(Recorded data)
··········

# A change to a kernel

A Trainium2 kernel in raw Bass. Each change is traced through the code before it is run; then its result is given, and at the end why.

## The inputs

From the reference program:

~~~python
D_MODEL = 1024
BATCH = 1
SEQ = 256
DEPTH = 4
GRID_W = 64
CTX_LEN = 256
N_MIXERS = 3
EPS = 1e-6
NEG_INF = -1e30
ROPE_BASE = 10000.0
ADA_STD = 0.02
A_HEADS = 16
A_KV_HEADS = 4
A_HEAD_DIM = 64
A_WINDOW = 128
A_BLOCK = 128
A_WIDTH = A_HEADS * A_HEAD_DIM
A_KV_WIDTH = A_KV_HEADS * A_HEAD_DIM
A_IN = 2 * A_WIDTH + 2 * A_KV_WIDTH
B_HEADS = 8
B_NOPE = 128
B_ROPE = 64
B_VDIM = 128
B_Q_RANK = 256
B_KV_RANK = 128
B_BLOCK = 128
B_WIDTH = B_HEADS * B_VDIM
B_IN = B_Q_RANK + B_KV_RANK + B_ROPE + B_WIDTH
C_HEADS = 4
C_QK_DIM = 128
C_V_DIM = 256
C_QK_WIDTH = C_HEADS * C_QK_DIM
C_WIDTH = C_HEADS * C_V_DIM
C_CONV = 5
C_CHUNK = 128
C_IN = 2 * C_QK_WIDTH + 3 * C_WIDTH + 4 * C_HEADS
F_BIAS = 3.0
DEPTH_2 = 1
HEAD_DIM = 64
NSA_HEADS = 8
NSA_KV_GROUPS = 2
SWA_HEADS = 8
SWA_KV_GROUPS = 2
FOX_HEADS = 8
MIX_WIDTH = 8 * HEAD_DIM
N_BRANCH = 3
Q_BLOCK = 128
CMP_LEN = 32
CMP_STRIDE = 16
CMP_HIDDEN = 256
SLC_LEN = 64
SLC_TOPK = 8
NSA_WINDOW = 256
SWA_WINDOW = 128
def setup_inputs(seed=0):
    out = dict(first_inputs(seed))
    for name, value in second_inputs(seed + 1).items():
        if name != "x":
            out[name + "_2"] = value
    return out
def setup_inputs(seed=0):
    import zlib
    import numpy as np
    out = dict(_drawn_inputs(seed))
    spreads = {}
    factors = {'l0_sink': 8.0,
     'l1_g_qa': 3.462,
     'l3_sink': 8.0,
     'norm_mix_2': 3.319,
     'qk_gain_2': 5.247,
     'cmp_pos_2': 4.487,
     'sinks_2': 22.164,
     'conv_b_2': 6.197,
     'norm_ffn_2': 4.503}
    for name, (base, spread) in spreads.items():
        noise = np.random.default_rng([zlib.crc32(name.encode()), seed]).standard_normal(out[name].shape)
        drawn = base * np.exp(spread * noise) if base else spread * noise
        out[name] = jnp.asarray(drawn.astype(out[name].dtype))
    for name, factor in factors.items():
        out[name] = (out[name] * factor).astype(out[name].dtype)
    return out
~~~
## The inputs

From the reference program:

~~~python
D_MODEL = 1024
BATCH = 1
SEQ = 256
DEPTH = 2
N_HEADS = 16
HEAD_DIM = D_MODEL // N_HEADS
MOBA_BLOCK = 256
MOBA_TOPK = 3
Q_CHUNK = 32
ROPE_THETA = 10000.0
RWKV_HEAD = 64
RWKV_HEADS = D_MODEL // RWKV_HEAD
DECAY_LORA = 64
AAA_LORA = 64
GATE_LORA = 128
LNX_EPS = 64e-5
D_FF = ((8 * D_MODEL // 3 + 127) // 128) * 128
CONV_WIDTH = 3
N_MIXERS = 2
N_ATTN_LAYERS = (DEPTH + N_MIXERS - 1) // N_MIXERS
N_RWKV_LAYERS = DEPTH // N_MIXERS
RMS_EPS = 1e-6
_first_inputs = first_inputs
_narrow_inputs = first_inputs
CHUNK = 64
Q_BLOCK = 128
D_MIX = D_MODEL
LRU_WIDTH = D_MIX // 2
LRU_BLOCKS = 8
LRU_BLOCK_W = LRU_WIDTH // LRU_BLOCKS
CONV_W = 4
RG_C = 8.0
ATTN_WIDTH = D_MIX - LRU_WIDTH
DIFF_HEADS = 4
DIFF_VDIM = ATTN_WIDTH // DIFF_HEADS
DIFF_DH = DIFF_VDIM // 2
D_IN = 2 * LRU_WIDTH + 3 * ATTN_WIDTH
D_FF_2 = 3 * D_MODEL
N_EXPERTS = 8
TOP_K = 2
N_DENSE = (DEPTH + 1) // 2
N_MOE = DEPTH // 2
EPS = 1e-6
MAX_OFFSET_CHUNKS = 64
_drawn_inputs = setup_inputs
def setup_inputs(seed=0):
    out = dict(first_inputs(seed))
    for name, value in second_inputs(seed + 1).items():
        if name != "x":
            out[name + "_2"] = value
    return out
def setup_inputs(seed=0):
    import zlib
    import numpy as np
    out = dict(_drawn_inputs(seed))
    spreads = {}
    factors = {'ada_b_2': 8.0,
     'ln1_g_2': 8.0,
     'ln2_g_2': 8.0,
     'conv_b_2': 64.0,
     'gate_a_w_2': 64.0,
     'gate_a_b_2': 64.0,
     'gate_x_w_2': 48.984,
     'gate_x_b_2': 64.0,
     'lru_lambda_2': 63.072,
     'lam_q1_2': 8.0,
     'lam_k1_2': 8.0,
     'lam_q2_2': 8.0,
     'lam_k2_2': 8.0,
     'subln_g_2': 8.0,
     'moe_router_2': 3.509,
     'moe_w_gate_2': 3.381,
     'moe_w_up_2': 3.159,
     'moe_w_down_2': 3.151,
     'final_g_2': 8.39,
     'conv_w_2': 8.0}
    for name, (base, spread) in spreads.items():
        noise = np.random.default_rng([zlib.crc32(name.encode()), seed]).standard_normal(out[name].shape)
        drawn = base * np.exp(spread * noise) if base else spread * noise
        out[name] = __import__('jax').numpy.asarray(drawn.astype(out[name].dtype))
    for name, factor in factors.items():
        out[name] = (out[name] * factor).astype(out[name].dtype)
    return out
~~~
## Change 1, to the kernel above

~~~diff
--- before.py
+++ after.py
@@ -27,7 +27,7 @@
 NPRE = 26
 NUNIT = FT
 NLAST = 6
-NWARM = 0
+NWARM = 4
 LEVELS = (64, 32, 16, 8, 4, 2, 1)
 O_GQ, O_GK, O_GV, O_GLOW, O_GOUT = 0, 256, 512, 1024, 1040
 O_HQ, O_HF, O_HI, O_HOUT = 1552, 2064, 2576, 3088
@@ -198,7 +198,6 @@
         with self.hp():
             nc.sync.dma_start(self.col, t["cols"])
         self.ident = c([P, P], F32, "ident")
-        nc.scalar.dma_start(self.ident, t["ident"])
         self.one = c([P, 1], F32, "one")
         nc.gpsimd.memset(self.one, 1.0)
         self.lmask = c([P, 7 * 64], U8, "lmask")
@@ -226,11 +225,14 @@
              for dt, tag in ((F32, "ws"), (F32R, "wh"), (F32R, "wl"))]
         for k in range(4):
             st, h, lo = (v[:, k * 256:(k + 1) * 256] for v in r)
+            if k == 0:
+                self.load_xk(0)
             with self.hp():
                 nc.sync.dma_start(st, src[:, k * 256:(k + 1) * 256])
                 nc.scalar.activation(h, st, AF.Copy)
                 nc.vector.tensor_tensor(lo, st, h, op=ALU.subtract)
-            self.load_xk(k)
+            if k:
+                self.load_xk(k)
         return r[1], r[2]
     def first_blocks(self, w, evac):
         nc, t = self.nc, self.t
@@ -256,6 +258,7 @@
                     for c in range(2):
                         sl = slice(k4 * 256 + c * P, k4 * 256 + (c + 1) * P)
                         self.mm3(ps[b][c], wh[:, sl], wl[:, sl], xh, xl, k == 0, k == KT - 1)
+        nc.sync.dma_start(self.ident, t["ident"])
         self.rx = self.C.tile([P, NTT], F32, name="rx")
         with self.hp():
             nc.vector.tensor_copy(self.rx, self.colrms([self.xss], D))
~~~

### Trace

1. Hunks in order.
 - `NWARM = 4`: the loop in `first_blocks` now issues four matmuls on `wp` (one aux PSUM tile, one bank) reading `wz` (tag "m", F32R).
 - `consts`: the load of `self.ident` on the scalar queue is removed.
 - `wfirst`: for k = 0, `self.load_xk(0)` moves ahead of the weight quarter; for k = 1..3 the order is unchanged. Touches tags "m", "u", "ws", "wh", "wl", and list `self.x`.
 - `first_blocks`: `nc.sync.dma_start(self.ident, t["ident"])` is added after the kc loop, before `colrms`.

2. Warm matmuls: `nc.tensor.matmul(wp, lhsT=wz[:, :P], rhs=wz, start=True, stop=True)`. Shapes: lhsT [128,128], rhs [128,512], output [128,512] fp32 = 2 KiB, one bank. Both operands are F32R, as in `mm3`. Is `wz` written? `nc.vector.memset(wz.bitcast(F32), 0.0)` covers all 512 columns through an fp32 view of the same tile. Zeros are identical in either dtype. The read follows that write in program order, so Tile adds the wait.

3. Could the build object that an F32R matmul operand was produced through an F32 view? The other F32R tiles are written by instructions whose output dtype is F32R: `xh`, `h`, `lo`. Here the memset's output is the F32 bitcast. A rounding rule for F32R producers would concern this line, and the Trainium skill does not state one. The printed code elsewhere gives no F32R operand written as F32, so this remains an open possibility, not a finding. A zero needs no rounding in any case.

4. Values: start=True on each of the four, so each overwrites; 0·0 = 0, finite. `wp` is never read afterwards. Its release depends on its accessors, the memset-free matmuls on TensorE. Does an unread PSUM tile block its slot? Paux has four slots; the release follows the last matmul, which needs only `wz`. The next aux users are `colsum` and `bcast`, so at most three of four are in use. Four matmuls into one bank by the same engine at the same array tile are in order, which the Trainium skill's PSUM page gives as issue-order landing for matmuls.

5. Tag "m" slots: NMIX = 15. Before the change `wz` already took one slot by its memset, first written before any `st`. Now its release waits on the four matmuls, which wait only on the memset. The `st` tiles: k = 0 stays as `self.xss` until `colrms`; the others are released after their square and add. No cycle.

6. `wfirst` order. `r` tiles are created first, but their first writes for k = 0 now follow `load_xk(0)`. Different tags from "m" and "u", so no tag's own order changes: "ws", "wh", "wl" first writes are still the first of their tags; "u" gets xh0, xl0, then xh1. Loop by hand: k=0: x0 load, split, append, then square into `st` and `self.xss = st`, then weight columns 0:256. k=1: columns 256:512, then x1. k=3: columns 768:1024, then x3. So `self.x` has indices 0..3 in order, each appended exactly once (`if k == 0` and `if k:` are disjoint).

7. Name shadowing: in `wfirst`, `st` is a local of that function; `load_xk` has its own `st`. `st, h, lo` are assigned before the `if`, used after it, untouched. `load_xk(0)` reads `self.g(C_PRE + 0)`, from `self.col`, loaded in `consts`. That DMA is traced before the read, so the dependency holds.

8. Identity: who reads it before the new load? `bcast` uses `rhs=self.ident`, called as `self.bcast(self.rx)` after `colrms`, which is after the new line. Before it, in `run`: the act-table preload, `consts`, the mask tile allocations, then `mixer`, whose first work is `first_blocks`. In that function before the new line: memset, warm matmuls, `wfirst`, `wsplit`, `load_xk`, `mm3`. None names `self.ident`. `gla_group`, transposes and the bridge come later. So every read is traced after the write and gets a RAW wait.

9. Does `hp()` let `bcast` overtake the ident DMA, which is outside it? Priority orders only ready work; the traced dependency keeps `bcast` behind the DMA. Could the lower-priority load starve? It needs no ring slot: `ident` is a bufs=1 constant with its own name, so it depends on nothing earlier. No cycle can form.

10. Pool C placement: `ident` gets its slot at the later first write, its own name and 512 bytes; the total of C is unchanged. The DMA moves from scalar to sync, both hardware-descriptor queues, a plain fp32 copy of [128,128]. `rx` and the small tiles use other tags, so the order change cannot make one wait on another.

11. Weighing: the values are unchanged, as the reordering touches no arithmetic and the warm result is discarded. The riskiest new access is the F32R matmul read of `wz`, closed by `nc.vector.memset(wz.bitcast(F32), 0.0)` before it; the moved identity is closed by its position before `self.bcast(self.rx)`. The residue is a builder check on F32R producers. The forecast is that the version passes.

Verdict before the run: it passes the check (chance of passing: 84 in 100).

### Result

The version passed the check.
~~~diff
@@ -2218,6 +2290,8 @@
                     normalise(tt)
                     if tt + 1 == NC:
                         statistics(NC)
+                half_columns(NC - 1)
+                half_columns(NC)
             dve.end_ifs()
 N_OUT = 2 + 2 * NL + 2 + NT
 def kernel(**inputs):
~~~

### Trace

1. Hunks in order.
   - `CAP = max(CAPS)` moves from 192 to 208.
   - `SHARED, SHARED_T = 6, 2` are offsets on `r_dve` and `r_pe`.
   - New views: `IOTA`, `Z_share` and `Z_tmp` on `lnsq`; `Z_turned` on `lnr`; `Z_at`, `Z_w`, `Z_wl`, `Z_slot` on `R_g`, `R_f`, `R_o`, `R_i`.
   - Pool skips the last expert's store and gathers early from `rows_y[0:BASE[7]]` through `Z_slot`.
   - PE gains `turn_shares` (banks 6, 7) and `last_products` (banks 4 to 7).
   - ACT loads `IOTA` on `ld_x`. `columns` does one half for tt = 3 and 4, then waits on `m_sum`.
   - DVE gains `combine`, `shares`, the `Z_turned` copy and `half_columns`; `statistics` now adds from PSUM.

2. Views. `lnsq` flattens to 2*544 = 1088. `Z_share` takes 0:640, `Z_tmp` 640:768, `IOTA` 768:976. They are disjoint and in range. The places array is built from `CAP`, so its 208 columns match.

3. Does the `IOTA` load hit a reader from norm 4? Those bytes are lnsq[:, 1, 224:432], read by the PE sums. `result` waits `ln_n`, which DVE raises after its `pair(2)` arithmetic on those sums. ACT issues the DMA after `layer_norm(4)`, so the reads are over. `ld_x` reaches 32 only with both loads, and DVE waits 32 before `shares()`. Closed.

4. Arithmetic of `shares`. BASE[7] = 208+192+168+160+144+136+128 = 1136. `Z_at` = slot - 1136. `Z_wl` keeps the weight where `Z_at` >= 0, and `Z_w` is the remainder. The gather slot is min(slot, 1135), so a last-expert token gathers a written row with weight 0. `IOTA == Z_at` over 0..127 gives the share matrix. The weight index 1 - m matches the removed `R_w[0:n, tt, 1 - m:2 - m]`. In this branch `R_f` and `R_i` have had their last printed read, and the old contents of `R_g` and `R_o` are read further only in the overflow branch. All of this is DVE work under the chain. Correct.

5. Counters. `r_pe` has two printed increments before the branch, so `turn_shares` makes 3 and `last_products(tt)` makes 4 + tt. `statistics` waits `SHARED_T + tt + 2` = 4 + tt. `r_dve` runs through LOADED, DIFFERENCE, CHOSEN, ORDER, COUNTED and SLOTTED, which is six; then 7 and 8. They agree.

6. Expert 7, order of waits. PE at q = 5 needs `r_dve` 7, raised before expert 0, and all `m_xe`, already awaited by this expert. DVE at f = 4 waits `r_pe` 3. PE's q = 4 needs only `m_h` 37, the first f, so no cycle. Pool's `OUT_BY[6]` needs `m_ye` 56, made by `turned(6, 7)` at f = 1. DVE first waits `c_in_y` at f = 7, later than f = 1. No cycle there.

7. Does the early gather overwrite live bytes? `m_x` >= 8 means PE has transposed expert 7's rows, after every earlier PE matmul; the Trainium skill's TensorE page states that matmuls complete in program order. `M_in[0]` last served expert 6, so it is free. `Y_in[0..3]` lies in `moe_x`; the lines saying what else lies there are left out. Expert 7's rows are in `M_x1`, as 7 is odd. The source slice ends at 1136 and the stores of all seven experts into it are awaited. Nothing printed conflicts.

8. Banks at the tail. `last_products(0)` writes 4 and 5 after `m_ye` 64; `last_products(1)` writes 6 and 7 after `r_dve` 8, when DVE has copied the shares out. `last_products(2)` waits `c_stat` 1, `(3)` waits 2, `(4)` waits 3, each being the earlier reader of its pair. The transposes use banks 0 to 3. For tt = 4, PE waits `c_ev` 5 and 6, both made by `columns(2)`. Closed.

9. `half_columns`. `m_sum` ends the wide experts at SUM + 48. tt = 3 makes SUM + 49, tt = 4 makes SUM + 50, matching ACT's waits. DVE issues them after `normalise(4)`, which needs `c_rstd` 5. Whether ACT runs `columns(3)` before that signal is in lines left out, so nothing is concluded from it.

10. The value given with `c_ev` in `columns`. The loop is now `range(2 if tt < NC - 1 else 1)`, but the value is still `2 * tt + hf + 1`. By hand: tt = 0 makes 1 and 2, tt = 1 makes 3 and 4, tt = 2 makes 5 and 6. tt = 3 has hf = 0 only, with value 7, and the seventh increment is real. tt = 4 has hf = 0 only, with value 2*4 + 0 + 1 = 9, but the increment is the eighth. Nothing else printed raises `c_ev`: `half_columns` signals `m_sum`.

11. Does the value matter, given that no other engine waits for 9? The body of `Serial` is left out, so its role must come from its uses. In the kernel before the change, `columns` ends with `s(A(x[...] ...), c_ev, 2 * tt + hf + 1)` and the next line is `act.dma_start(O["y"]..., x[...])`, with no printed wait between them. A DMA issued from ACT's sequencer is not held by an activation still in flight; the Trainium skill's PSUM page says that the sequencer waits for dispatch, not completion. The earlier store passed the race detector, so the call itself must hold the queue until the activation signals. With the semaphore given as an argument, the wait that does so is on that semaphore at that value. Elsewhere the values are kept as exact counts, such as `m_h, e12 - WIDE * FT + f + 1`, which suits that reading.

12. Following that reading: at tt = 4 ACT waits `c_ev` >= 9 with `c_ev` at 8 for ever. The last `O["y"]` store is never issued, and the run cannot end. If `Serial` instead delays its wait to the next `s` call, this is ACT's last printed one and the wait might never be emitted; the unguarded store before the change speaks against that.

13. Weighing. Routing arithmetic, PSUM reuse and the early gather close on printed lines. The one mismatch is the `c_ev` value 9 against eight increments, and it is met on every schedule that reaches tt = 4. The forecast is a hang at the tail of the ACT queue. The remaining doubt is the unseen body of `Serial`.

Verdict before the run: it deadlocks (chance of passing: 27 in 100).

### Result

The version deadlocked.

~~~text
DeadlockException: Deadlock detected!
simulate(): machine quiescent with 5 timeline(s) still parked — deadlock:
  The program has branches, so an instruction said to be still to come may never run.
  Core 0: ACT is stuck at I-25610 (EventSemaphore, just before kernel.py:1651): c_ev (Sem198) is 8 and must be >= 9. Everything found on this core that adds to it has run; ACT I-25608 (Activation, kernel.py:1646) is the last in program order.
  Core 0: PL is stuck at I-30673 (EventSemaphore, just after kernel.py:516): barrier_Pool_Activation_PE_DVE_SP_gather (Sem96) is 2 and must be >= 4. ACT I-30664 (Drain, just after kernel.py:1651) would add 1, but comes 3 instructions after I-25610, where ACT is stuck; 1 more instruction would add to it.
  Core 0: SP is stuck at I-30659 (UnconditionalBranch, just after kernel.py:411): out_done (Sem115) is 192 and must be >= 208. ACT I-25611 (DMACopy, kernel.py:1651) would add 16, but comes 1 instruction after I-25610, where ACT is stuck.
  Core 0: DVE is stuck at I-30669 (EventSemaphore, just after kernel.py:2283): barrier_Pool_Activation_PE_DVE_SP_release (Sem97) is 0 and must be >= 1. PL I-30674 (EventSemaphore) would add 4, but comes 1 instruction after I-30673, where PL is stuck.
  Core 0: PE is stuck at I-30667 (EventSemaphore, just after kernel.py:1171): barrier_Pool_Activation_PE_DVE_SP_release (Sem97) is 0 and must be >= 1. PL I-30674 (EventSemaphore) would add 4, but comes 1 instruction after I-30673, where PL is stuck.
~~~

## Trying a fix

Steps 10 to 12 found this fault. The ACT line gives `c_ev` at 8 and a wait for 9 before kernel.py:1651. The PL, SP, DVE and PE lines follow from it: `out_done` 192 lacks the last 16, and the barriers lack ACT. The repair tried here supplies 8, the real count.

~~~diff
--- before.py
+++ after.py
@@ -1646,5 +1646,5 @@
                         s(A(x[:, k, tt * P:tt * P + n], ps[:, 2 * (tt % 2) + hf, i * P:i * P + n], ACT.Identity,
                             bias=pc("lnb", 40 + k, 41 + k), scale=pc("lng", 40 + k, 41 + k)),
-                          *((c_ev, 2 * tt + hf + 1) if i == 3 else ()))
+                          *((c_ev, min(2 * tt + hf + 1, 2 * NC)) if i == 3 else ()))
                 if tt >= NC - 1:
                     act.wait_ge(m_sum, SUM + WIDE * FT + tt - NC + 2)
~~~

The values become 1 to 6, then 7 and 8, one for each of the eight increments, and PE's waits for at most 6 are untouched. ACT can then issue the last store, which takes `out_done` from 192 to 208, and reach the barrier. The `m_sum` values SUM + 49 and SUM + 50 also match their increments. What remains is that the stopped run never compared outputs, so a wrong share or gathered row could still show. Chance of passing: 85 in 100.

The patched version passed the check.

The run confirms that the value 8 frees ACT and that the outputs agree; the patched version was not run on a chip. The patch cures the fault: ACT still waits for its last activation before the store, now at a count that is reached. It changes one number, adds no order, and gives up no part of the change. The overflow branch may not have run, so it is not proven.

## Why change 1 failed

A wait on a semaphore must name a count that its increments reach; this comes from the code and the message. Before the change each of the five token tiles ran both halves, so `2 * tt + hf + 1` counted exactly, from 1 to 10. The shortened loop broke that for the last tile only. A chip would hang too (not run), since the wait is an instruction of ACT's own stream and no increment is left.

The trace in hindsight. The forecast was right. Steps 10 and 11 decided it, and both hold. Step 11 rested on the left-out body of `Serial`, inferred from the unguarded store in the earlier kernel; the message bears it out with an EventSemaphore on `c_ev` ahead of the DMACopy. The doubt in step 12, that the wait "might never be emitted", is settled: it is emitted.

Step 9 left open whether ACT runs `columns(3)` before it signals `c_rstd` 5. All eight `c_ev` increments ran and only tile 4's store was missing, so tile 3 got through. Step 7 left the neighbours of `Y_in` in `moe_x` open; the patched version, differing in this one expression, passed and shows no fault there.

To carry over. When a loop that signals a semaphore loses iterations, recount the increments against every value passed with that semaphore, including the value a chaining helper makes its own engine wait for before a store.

··········

§ REQUIRED ACTION
Extract from the records above the lines from the one containing "3. Does the" to the one containing "4. Arithmetic of", both lines included, exactly as they appear and with nothing else.

§ OUTPUT FOR THIS TASK
3. Does the `IOTA` load hit a reader from norm 4? Those bytes are lnsq[:, 1, 224:432], read by the PE sums. `result` waits `ln_n`, which DVE raises after its `pair(2)` arithmetic on those sums. ACT issues the DMA after `layer_norm(4)`, so the reads are over. `ld_x` reaches 32 only with both loads, and DVE waits 32 before `shares()`. Closed.

4. Arithmetic of `shares`. BASE[7] = 208+192+168+160+144+136+128 = 1136. `Z_at` = slot - 1136. `Z_wl` keeps the weight where `Z_at` >= 0, and `Z_w` is the remainder. The gather slot is min(slot, 1135), so a last-expert token gathers a written row with weight 0. `IOTA == Z_at` over 0..127 gives the share matrix. The weight index 1 - m matches the removed `R_w[0:n, tt, 1 - m:2 - m]`. In this branch `R_f` and `R_i` have had their last printed read, and the old contents of `R_g` and `R_o` are read further only in the overflow branch. All of this is DVE work under the chain. Correct.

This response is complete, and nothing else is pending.